(INSTRUCTIONS TO FOLLOW) Look through the entries below, please, and copy every line with the word "axis".

(LISTED RECORDS)
=== Section Start ===
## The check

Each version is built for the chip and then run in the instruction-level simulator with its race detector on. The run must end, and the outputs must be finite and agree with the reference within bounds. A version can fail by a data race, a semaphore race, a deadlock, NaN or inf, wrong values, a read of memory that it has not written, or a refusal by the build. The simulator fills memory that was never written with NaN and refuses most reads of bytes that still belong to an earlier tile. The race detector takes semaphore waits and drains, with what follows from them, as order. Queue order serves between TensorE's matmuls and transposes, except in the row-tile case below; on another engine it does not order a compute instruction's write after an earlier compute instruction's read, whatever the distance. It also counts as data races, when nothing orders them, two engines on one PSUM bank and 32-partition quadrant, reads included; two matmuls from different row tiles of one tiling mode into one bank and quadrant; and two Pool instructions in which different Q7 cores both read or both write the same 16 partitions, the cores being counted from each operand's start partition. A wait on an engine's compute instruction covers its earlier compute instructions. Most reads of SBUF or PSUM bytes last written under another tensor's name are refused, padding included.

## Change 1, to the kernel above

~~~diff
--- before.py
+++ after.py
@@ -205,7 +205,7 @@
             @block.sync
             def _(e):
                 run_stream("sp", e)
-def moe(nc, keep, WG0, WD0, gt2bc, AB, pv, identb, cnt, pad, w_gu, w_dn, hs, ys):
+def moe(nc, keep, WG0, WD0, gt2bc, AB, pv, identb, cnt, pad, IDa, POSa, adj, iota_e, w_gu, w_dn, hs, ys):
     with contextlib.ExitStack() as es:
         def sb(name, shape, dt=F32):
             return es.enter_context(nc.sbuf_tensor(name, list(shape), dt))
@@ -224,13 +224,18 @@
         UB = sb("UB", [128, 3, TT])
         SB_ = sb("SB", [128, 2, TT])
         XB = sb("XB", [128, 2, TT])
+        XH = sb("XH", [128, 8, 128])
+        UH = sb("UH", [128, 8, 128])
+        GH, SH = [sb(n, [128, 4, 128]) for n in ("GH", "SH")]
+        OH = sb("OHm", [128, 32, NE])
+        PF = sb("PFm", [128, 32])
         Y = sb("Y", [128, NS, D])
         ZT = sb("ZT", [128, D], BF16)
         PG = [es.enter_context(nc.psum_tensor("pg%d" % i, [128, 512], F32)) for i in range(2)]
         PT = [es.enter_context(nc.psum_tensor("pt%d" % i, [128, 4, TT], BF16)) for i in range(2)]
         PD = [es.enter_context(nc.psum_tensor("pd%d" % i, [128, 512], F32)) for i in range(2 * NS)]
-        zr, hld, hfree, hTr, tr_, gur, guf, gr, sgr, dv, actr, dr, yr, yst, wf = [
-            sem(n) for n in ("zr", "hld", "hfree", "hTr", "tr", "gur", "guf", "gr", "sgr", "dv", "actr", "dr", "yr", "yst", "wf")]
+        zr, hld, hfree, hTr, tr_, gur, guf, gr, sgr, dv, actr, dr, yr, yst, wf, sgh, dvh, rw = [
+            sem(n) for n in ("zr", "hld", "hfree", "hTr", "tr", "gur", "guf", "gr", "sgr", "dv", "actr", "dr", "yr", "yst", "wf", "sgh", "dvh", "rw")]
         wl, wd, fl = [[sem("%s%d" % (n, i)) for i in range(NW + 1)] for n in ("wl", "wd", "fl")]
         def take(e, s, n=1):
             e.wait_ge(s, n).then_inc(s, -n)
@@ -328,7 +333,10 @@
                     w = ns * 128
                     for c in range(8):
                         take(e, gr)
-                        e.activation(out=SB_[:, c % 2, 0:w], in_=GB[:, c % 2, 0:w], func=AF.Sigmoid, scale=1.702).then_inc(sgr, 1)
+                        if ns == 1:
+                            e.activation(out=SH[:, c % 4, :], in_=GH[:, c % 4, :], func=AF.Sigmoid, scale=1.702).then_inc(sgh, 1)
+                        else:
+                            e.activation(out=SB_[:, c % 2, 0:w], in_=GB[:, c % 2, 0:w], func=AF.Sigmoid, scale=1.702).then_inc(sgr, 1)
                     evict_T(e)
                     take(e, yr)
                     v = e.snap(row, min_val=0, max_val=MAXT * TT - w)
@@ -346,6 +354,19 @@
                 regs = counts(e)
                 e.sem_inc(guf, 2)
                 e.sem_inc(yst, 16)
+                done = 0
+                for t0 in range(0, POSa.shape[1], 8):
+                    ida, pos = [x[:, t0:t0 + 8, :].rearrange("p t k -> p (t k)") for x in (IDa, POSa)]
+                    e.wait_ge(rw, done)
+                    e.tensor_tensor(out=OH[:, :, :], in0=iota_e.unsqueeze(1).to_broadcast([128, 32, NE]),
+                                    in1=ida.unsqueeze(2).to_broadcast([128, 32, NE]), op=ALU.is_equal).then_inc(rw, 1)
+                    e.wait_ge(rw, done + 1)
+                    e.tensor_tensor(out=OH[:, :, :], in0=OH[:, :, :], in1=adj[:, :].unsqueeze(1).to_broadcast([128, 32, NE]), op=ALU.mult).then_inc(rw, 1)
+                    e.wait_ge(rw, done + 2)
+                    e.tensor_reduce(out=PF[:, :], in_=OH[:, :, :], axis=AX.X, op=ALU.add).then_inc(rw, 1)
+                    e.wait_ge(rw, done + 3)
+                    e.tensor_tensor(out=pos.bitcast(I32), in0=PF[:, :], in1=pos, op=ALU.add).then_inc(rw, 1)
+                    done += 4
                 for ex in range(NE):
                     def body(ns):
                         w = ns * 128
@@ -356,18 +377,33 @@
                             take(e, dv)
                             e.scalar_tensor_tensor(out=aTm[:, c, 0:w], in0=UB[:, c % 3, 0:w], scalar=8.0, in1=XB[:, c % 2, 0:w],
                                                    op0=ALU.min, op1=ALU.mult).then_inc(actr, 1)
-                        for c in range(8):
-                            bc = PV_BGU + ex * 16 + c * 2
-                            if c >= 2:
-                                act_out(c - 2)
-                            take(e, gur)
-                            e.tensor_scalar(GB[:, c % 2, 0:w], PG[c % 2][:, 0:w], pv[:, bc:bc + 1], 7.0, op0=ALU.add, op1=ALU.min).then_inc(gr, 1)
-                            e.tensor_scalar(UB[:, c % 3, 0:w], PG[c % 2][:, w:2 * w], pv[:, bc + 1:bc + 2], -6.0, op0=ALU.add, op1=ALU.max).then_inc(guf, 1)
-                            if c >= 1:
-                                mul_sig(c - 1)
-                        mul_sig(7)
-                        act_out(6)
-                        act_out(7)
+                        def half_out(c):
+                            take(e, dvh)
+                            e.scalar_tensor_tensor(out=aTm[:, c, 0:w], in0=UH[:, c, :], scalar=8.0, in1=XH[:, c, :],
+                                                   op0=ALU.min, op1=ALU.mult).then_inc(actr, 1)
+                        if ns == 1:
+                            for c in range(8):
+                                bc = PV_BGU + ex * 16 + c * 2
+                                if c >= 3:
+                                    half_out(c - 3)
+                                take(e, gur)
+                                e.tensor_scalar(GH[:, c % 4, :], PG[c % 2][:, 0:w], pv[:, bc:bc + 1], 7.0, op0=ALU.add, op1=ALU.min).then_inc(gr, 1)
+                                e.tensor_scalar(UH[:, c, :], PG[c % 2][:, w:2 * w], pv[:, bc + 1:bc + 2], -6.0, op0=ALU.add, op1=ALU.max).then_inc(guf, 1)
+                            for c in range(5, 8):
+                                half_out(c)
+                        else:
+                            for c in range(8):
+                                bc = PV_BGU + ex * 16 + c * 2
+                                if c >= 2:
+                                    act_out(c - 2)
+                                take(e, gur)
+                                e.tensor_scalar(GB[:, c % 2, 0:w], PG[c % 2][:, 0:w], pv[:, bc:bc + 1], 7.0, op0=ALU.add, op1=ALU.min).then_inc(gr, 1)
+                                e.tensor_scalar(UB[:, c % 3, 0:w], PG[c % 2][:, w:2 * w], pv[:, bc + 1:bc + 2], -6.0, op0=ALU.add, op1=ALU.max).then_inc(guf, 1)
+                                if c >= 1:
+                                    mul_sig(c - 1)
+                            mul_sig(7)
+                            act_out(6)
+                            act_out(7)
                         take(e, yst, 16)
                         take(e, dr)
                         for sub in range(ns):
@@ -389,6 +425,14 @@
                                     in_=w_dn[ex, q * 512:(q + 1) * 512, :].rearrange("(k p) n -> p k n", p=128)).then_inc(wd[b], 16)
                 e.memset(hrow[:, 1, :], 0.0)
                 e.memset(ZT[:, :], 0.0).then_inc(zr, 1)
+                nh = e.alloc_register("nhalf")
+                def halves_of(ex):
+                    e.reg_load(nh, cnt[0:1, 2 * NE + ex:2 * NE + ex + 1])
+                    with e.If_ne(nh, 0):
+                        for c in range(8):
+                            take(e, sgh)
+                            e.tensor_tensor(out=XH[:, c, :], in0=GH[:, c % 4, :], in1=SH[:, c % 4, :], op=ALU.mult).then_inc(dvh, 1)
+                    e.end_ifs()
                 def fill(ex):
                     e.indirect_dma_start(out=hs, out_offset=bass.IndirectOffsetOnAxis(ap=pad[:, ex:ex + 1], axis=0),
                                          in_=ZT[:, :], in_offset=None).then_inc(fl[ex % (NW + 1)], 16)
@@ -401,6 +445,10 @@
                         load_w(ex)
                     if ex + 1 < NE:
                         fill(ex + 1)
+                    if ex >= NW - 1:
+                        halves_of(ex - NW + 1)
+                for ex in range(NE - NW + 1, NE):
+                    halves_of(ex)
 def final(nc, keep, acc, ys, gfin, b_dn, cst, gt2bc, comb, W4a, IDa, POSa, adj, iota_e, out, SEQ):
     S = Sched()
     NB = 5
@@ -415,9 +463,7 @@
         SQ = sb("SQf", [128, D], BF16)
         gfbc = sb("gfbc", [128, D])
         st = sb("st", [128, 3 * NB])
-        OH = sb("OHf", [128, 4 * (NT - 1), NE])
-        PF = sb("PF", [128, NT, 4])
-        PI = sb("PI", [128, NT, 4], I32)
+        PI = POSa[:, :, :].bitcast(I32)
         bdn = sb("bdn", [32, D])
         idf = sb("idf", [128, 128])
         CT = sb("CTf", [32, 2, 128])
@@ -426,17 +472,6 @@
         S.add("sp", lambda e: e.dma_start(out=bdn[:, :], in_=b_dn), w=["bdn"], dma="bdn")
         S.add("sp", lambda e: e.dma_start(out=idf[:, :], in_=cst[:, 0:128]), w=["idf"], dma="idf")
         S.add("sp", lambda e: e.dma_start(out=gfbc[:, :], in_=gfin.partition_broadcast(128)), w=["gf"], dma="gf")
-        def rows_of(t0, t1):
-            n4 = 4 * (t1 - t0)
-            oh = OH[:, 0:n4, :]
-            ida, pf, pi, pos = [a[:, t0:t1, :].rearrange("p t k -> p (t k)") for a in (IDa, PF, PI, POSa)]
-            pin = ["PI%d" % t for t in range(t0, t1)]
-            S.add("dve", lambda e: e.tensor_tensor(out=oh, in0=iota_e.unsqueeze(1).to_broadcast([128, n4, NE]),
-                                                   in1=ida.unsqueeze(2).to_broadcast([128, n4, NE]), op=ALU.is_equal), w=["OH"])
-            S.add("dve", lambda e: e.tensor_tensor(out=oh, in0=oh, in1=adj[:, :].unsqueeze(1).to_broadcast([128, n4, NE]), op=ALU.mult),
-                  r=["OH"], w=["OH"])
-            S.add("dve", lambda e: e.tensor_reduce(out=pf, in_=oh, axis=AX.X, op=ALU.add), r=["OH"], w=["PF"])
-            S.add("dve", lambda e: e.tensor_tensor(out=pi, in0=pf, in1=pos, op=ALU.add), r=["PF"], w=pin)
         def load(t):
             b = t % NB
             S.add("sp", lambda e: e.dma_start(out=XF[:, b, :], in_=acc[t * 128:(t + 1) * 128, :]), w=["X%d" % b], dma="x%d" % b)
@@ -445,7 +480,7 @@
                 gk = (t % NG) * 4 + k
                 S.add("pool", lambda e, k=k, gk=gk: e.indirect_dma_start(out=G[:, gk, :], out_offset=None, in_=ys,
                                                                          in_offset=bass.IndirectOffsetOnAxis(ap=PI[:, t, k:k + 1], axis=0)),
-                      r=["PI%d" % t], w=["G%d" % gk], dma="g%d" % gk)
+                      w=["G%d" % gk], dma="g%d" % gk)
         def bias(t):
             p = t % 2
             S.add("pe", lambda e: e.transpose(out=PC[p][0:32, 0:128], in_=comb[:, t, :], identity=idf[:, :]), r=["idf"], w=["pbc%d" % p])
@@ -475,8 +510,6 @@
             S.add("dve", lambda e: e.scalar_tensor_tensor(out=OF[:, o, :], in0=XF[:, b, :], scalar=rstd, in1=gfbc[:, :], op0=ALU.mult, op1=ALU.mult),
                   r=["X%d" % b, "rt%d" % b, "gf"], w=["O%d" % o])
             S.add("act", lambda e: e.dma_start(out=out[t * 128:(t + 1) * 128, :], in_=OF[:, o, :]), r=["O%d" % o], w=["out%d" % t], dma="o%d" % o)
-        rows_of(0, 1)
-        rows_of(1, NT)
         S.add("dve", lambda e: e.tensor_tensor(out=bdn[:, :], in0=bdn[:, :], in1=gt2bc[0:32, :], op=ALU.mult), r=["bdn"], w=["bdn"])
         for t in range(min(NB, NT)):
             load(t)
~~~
=== Section End ===
=== Section Start ===
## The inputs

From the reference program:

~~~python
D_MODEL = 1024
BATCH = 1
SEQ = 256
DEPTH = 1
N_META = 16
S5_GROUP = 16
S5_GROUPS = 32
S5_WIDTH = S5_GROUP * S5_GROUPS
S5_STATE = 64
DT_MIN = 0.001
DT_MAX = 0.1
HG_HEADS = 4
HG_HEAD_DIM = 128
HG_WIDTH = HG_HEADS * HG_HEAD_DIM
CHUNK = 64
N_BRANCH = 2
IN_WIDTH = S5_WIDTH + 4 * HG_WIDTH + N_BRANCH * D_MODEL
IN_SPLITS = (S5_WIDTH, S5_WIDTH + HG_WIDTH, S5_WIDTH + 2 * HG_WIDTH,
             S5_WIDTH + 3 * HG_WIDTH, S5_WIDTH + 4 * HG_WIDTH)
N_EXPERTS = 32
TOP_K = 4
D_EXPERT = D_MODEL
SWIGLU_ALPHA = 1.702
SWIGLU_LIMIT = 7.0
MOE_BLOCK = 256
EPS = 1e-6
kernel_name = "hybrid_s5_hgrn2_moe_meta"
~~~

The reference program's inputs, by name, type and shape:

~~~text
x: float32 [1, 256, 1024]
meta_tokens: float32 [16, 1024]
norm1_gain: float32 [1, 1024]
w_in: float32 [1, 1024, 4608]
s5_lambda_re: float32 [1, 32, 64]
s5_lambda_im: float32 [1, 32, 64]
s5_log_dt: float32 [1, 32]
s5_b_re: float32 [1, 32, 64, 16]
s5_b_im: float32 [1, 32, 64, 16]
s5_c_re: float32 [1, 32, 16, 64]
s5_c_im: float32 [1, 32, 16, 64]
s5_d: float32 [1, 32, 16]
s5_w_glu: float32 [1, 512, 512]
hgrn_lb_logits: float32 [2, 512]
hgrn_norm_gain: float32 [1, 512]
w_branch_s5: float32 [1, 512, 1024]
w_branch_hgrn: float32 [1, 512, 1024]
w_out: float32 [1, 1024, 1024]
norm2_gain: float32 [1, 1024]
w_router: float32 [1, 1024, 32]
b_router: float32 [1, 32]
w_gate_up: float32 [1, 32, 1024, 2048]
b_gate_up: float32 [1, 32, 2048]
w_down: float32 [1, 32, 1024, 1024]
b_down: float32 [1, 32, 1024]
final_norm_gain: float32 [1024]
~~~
=== Section End ===
(YOUR SOLUTION)
+                    e.tensor_reduce(out=PF[:, :], in_=OH[:, :, :], axis=AX.X, op=ALU.add).then_inc(rw, 1)
                     e.indirect_dma_start(out=hs, out_offset=bass.IndirectOffsetOnAxis(ap=pad[:, ex:ex + 1], axis=0),
-            S.add("dve", lambda e: e.tensor_reduce(out=pf, in_=oh, axis=AX.X, op=ALU.add), r=["OH"], w=["PF"])
                                                                          in_offset=bass.IndirectOffsetOnAxis(ap=PI[:, t, k:k + 1], axis=0)),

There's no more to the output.